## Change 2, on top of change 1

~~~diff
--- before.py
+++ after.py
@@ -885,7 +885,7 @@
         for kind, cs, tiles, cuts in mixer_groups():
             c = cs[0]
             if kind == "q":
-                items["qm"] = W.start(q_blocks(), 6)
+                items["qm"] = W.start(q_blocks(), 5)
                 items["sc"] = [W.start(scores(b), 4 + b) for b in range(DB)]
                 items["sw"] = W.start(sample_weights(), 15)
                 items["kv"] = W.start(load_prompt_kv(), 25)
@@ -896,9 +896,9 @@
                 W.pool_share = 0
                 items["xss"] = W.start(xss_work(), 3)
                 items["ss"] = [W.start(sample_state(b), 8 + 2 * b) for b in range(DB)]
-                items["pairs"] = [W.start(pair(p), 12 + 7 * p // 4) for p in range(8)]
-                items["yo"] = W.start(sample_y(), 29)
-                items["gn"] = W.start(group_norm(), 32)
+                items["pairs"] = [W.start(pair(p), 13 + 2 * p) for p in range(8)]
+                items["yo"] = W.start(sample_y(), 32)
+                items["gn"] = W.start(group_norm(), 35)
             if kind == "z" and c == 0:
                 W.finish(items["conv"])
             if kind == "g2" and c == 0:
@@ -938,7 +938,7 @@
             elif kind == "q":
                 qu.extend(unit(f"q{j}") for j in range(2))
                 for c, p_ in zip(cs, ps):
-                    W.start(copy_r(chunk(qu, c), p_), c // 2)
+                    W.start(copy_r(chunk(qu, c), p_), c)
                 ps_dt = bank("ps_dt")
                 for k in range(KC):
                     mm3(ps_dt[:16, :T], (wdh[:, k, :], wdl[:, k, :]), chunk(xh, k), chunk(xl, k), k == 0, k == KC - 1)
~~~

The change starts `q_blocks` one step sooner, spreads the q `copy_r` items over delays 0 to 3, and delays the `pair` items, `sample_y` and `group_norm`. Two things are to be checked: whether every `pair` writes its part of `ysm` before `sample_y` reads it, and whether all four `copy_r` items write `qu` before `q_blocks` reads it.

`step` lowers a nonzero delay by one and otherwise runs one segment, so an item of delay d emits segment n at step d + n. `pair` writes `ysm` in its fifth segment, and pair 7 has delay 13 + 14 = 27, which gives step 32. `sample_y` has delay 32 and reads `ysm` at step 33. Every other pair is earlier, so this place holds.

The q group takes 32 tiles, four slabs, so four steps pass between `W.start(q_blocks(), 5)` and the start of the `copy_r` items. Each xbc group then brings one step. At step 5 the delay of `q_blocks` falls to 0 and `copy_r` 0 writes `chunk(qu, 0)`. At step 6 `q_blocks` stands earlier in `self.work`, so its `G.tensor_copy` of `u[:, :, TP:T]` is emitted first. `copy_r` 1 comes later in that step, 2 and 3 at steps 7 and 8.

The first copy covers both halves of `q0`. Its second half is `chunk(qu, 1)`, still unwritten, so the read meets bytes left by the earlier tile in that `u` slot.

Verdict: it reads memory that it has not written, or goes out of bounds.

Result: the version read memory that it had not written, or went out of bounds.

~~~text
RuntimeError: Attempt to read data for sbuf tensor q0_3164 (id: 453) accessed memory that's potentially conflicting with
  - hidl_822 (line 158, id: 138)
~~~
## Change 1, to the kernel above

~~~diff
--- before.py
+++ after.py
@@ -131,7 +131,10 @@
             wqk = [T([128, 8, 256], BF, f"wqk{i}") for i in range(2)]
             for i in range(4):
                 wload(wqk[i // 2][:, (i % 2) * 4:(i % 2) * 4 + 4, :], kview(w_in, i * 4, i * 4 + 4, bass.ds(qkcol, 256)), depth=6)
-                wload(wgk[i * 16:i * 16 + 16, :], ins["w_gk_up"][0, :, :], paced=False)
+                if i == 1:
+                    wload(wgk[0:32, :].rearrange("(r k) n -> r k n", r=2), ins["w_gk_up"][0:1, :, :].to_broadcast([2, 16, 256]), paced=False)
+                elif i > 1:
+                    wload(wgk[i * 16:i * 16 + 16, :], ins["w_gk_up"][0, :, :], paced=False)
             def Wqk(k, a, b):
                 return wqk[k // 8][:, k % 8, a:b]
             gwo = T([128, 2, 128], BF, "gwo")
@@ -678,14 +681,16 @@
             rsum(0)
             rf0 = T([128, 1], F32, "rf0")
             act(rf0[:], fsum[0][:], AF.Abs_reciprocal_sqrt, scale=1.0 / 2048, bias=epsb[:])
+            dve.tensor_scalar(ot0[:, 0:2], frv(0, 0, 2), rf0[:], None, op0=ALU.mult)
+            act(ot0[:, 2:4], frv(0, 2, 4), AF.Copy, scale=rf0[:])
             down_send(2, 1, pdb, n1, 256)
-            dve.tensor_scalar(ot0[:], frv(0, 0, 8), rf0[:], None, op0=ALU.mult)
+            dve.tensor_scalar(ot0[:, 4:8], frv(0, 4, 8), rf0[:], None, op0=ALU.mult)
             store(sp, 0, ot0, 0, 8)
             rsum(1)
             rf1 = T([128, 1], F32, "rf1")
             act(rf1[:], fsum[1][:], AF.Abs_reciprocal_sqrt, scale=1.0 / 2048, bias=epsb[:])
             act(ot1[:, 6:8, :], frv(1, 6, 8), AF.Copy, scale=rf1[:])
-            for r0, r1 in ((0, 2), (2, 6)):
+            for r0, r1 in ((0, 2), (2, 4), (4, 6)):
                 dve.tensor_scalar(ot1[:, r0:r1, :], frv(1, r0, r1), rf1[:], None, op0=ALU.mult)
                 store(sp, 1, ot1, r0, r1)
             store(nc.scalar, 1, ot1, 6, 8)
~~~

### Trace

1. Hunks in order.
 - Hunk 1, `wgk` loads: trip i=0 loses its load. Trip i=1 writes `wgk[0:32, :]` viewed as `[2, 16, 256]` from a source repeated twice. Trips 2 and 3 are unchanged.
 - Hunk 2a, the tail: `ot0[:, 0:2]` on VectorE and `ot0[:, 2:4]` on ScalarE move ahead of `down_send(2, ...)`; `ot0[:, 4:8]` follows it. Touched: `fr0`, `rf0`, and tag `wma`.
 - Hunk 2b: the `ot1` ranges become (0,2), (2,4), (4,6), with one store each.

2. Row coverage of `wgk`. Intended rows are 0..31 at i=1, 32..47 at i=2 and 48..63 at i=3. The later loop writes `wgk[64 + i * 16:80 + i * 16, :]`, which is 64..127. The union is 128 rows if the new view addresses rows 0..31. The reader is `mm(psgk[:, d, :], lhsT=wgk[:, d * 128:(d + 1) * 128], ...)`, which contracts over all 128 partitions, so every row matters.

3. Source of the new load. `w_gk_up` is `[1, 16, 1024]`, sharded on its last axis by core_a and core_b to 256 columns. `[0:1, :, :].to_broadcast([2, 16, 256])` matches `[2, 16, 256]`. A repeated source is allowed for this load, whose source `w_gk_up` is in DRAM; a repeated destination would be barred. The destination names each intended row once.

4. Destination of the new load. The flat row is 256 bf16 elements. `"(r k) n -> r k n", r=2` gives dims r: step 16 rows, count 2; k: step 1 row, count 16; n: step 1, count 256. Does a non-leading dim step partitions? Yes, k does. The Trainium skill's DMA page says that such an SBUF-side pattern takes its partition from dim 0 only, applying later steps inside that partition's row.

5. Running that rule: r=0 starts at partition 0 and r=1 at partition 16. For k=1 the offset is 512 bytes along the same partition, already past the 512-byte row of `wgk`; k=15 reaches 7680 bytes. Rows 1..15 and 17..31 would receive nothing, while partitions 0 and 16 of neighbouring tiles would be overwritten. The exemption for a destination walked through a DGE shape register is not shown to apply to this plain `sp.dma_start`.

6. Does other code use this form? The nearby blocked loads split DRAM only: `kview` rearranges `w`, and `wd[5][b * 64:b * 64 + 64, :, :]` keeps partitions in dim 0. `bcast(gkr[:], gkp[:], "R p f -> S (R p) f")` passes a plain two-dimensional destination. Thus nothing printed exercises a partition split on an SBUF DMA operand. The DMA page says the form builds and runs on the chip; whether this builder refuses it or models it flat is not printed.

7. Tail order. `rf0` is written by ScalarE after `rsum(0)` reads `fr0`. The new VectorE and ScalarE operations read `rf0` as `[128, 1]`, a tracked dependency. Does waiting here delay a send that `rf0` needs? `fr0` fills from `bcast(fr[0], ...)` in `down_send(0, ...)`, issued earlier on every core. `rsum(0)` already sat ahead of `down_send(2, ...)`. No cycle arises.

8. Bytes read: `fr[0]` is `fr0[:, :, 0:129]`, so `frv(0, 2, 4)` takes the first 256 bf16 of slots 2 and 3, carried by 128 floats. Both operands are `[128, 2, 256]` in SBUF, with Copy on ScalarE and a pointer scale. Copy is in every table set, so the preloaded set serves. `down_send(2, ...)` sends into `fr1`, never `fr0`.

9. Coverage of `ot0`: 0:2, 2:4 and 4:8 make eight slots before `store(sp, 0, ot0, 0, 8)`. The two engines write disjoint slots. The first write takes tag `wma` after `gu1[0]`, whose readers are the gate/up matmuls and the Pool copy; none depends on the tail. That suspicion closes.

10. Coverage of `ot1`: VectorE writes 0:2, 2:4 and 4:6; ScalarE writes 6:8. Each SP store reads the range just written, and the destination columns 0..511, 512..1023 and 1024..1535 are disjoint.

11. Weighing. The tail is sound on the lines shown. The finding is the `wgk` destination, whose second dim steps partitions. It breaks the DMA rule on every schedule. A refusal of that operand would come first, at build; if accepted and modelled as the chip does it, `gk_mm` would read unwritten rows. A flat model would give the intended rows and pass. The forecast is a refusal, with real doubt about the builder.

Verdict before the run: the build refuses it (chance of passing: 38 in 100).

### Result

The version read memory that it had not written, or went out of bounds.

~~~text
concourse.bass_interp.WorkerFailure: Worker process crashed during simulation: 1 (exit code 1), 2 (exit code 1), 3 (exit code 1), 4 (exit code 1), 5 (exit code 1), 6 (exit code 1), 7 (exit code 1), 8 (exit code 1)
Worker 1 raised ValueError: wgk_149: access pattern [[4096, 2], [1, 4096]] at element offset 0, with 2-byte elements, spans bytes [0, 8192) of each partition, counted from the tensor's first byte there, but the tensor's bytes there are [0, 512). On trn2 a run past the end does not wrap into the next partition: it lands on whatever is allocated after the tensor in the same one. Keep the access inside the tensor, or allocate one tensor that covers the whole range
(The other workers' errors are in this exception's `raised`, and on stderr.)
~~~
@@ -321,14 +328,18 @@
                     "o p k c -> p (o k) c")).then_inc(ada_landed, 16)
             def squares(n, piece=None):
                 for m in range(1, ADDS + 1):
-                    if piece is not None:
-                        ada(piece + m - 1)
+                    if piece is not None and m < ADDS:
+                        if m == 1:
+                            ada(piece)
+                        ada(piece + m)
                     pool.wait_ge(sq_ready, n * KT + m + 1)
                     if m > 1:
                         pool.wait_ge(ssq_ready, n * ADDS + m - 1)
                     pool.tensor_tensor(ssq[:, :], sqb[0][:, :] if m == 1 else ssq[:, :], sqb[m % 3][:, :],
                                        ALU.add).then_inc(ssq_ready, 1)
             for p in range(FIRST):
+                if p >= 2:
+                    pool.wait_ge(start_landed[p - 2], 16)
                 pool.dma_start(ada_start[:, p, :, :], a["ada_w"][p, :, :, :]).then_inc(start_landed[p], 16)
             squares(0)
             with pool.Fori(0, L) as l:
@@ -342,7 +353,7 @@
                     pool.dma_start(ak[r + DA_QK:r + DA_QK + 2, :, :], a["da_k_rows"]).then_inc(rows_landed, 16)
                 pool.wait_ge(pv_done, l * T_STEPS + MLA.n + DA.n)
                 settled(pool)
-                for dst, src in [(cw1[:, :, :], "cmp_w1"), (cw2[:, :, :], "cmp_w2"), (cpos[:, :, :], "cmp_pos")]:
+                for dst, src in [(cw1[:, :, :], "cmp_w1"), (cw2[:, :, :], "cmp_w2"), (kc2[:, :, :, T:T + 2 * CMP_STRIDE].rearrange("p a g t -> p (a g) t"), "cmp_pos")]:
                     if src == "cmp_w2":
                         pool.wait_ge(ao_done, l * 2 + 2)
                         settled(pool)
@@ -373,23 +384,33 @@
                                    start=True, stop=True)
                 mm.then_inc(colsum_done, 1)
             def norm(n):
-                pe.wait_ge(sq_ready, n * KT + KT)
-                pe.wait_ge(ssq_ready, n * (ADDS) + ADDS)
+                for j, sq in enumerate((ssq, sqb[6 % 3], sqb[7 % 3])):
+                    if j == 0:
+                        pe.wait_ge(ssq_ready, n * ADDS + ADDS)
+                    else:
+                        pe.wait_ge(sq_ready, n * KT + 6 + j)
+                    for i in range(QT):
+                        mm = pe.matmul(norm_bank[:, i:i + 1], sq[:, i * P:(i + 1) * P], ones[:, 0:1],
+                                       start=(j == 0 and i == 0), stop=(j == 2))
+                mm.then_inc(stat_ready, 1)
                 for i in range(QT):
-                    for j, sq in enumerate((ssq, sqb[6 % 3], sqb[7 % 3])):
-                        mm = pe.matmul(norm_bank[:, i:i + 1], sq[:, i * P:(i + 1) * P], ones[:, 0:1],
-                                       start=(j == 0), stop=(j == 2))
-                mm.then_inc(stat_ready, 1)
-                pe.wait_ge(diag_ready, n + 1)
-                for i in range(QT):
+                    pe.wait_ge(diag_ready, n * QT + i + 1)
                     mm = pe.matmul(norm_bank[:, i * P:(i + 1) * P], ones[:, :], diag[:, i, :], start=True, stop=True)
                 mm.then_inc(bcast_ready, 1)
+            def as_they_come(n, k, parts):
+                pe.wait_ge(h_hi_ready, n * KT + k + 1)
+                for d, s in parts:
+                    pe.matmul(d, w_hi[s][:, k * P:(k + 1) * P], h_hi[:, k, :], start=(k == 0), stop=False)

-=-=-

▶ **Your assignment**: Look for the word "rule" throughout the material above and copy every line that has it.

▶ **Solution**:
5. Running that rule: r=0 starts at partition 0 and r=1 at partition 16. For k=1 the offset is 512 bytes along the same partition, already past the 512-byte row of `wgk`; k=15 reaches 7680 bytes. Rows 1..15 and 17..31 would receive nothing, while partitions 0 and 16 of neighbouring tiles would be overwritten. The exemption for a destination walked through a DGE shape register is not shown to apply to this plain `sp.dma_start`.
11. Weighing. The tail is sound on the lines shown. The finding is the `wgk` destination, whose second dim steps partitions. It breaks the DMA rule on every schedule. A refusal of that operand would come first, at build; if accepted and modelled as the chip does it, `gk_mm` would read unwritten rows. A flat model would give the intended rows and pass. The forecast is a refusal, with real doubt about the builder.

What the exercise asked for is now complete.